» **Information shown**:
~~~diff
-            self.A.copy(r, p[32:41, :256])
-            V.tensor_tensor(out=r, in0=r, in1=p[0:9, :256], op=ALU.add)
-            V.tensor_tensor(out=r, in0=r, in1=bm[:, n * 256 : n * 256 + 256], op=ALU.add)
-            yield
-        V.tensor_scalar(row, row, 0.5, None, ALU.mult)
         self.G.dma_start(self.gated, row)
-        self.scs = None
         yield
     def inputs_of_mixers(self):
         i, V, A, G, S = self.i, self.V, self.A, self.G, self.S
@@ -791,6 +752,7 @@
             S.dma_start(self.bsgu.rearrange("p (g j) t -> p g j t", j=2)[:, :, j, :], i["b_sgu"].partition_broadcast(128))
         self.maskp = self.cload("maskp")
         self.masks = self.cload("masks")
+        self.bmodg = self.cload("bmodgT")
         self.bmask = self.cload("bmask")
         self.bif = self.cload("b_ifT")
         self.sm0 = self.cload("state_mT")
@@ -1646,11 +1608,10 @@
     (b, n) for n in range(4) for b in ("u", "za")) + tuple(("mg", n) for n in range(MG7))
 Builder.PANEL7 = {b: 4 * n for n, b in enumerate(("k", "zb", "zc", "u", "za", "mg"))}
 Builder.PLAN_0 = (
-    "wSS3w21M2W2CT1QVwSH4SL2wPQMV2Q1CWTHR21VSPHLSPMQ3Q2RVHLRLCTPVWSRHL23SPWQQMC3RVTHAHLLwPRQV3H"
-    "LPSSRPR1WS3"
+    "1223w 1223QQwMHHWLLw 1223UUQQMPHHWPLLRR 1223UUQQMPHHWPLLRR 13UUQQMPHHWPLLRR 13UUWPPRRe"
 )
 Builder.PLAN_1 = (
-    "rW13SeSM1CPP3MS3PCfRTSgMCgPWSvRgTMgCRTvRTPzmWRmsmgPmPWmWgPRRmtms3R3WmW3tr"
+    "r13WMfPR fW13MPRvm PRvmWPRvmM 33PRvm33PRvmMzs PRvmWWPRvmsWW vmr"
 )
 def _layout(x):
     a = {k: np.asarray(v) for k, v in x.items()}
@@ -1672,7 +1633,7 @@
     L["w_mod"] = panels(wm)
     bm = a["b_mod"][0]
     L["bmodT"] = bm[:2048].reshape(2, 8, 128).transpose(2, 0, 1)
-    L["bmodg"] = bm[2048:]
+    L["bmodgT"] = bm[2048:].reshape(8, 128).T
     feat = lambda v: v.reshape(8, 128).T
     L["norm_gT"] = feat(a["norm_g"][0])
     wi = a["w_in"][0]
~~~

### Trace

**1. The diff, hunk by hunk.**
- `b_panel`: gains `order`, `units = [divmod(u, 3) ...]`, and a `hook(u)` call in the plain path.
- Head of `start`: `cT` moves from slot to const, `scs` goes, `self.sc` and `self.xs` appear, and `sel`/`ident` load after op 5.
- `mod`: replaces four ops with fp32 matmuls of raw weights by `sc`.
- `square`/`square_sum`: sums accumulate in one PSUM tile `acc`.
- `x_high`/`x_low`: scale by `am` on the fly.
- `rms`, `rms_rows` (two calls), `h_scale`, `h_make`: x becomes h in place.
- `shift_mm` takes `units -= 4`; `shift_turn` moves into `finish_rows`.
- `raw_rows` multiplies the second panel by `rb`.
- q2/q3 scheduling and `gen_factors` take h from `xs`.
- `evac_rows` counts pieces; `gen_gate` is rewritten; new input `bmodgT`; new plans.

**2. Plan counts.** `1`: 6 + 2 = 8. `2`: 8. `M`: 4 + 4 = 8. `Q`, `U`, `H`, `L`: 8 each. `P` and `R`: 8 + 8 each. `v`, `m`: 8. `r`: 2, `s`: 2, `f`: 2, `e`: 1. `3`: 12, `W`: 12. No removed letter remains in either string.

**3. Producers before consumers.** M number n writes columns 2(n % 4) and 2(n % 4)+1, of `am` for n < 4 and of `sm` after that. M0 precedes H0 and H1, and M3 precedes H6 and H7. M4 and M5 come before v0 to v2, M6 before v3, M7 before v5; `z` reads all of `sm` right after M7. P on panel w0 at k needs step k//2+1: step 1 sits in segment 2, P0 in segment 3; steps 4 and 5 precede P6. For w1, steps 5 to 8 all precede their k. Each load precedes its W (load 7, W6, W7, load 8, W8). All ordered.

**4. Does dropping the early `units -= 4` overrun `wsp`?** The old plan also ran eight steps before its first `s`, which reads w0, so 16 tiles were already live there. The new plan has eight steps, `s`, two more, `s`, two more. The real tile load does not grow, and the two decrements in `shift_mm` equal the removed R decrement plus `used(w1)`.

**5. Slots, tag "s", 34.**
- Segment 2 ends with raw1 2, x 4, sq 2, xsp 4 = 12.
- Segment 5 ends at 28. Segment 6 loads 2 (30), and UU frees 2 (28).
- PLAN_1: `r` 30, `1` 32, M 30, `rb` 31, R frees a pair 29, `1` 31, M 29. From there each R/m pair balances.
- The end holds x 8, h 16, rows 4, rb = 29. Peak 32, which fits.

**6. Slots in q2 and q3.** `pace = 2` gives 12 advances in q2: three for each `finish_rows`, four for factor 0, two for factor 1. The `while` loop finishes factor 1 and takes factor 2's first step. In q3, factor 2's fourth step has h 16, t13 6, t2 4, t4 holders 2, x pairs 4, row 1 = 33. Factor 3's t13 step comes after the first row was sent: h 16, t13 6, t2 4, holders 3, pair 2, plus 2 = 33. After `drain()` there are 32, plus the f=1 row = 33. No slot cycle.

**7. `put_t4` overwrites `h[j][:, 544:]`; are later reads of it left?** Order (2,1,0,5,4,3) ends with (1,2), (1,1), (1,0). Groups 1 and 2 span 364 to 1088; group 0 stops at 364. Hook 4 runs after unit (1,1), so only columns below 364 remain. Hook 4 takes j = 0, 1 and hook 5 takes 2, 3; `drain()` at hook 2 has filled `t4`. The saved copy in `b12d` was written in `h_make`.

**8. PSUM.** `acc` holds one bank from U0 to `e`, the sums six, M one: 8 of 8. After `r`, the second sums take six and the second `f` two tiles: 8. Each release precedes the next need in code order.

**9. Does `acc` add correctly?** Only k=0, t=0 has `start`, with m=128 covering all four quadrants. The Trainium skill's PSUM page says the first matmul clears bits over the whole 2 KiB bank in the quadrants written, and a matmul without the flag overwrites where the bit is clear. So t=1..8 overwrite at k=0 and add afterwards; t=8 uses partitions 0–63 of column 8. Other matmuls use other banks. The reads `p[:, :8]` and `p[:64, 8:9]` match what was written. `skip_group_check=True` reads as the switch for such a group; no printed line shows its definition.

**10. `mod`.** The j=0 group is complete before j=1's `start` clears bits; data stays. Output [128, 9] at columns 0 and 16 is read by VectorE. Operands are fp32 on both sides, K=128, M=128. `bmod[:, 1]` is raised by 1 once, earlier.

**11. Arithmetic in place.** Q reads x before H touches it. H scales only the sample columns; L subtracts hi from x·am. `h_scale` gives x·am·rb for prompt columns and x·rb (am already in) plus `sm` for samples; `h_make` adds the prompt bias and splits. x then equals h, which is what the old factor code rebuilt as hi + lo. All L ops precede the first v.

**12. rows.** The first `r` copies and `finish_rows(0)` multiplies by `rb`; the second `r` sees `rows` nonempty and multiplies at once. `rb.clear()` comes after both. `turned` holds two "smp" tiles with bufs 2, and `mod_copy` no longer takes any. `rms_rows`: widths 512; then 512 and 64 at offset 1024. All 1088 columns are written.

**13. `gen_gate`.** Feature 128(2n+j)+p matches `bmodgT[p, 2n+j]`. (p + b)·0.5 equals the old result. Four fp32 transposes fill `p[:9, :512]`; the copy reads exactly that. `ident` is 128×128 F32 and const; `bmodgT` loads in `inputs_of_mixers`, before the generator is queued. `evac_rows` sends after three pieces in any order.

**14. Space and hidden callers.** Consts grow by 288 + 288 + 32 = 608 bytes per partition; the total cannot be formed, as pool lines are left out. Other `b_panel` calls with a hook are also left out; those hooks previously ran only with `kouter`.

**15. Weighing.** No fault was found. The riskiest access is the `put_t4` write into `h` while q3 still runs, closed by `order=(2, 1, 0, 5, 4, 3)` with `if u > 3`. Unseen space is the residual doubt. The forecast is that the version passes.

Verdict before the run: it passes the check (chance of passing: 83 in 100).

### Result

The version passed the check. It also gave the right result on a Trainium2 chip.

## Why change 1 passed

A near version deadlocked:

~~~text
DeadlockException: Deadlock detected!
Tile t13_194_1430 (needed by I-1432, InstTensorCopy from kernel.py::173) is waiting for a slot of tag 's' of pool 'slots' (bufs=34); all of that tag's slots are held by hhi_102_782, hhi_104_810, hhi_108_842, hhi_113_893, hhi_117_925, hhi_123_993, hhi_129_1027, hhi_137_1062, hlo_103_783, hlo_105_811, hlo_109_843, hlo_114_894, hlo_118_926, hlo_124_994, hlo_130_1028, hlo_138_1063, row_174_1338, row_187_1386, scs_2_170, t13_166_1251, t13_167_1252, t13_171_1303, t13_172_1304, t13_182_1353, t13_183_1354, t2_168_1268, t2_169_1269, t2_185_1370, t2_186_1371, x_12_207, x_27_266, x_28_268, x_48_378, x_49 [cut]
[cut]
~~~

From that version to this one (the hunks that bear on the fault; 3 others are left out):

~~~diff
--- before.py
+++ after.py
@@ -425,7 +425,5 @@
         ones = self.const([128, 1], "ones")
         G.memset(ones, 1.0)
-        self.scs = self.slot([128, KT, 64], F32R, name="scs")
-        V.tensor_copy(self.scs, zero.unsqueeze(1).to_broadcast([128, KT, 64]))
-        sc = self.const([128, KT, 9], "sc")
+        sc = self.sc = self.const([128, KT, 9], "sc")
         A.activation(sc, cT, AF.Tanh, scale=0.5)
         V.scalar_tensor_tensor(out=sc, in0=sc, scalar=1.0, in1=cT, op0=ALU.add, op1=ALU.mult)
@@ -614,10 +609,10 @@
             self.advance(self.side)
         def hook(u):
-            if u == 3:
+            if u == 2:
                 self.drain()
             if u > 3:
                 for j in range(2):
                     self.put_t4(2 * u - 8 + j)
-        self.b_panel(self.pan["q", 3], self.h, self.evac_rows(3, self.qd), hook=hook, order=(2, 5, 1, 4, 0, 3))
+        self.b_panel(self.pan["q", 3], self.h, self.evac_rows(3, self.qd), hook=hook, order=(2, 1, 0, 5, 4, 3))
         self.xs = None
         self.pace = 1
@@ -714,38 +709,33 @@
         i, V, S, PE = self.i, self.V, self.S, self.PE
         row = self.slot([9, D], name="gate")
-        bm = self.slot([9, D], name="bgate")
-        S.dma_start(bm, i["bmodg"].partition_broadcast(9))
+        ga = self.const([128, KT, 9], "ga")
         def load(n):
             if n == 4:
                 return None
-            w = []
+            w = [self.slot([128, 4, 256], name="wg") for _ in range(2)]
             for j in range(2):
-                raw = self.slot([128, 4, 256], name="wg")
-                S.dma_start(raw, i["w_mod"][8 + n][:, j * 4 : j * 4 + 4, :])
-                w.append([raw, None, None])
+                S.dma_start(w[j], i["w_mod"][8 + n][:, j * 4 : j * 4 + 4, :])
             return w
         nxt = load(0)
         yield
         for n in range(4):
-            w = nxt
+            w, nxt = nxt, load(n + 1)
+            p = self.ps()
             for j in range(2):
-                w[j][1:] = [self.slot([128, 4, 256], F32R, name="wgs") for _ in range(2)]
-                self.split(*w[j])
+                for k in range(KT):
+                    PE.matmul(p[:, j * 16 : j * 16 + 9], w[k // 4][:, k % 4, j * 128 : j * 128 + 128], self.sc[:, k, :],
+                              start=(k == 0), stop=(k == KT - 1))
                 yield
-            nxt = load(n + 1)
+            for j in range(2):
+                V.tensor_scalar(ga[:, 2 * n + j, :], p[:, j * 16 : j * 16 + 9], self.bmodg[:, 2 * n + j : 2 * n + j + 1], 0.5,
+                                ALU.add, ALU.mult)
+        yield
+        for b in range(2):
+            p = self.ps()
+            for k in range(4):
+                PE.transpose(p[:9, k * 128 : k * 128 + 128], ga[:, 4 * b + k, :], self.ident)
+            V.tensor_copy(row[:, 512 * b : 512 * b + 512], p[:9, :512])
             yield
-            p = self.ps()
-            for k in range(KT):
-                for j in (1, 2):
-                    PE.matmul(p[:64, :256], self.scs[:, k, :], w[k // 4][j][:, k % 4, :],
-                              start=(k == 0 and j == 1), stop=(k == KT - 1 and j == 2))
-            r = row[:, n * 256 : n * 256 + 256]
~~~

» **Exercise**: Print again the lines of the entries above that fall between the line holding "- Segment 2" and the line holding "- The end holds", inclusive, exactly as they stand.

» **Output for this task**:
- Segment 2 ends with raw1 2, x 4, sq 2, xsp 4 = 12.
- Segment 5 ends at 28. Segment 6 loads 2 (30), and UU frees 2 (28).
- PLAN_1: `r` 30, `1` 32, M 30, `rb` 31, R frees a pair 29, `1` 31, M 29. From there each R/m pair balances.
- The end holds x 8, h 16, rows 4, rb = 29. Peak 32, which fits.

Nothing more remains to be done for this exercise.